#### Data to examine
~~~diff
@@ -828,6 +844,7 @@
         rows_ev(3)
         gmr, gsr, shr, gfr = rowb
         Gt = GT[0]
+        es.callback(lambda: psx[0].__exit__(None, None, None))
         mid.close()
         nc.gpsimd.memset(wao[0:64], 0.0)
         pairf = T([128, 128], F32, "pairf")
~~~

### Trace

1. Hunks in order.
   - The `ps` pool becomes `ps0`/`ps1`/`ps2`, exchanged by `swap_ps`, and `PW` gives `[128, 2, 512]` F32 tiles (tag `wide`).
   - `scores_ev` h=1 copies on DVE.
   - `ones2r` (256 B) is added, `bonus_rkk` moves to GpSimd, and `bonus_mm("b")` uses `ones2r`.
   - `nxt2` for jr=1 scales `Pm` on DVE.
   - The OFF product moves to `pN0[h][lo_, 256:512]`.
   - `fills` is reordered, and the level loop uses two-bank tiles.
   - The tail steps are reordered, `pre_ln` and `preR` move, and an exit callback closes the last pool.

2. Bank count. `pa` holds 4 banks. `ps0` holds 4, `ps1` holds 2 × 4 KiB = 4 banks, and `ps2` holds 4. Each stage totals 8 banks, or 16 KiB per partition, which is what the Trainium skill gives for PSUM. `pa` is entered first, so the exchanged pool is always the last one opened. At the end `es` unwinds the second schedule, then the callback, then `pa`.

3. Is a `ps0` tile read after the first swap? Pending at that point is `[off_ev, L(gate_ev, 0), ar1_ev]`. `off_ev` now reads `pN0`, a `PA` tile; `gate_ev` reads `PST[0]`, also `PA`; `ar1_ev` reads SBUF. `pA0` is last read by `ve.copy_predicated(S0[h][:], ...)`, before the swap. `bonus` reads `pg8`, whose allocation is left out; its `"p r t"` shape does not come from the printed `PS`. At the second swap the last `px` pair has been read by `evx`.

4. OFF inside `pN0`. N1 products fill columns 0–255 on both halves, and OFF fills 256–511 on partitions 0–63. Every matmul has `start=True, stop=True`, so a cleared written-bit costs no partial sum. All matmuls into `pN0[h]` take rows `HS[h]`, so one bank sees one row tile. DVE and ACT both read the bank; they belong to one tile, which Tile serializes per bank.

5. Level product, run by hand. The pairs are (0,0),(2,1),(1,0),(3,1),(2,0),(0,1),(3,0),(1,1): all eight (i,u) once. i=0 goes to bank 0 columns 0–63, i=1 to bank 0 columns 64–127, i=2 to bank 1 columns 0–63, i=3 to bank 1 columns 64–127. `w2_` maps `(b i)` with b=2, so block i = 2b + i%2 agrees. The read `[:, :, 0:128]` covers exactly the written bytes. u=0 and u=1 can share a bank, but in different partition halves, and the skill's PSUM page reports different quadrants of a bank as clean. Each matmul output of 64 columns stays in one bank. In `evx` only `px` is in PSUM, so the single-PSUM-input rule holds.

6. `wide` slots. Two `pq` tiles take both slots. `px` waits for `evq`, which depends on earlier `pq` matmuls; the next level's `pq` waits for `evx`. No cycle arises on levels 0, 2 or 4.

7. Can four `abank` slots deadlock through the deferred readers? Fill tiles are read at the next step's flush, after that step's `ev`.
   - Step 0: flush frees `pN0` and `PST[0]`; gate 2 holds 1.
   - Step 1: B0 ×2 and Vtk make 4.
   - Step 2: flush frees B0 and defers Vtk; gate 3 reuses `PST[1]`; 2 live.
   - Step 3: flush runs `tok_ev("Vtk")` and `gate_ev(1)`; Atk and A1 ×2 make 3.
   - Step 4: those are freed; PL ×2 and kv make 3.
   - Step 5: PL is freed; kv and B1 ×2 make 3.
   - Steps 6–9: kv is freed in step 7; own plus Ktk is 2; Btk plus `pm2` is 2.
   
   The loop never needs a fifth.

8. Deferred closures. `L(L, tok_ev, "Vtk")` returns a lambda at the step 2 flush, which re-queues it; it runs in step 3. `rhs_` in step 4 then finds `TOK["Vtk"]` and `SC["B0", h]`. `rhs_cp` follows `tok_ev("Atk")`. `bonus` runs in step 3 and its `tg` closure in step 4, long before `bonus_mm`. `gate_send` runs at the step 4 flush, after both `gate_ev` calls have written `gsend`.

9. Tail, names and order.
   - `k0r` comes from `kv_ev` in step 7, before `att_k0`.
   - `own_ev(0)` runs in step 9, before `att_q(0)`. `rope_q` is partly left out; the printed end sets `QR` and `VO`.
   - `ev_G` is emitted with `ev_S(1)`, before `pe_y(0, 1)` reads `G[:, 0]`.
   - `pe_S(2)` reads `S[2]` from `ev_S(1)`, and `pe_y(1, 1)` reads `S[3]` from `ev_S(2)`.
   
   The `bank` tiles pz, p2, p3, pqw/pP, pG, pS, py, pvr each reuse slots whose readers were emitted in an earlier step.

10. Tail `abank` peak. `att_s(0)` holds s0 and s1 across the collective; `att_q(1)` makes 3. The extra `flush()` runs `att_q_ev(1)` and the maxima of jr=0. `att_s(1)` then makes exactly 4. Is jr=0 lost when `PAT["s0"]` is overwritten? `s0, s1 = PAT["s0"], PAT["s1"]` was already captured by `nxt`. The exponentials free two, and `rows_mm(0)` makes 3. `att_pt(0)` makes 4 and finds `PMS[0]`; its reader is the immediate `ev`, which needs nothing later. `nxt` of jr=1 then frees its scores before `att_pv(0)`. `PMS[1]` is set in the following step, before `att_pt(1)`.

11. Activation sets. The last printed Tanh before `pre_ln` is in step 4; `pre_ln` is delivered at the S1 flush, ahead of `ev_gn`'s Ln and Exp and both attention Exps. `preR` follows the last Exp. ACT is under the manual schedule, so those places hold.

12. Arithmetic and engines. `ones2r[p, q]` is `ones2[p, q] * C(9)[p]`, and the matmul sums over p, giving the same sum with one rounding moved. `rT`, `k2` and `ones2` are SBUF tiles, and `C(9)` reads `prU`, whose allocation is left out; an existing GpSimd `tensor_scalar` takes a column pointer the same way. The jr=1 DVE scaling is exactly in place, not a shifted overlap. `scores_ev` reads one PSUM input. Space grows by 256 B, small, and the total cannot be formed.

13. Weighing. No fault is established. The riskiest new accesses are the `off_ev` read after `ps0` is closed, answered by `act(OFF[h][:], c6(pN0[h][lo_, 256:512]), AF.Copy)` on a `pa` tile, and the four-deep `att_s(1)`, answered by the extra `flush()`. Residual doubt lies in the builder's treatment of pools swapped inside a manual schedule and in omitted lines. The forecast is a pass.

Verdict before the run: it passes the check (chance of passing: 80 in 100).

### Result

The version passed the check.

#### Directions for this task
The answer should be one number: how many lines of the data above contain "moves".

#### Exercise solution
2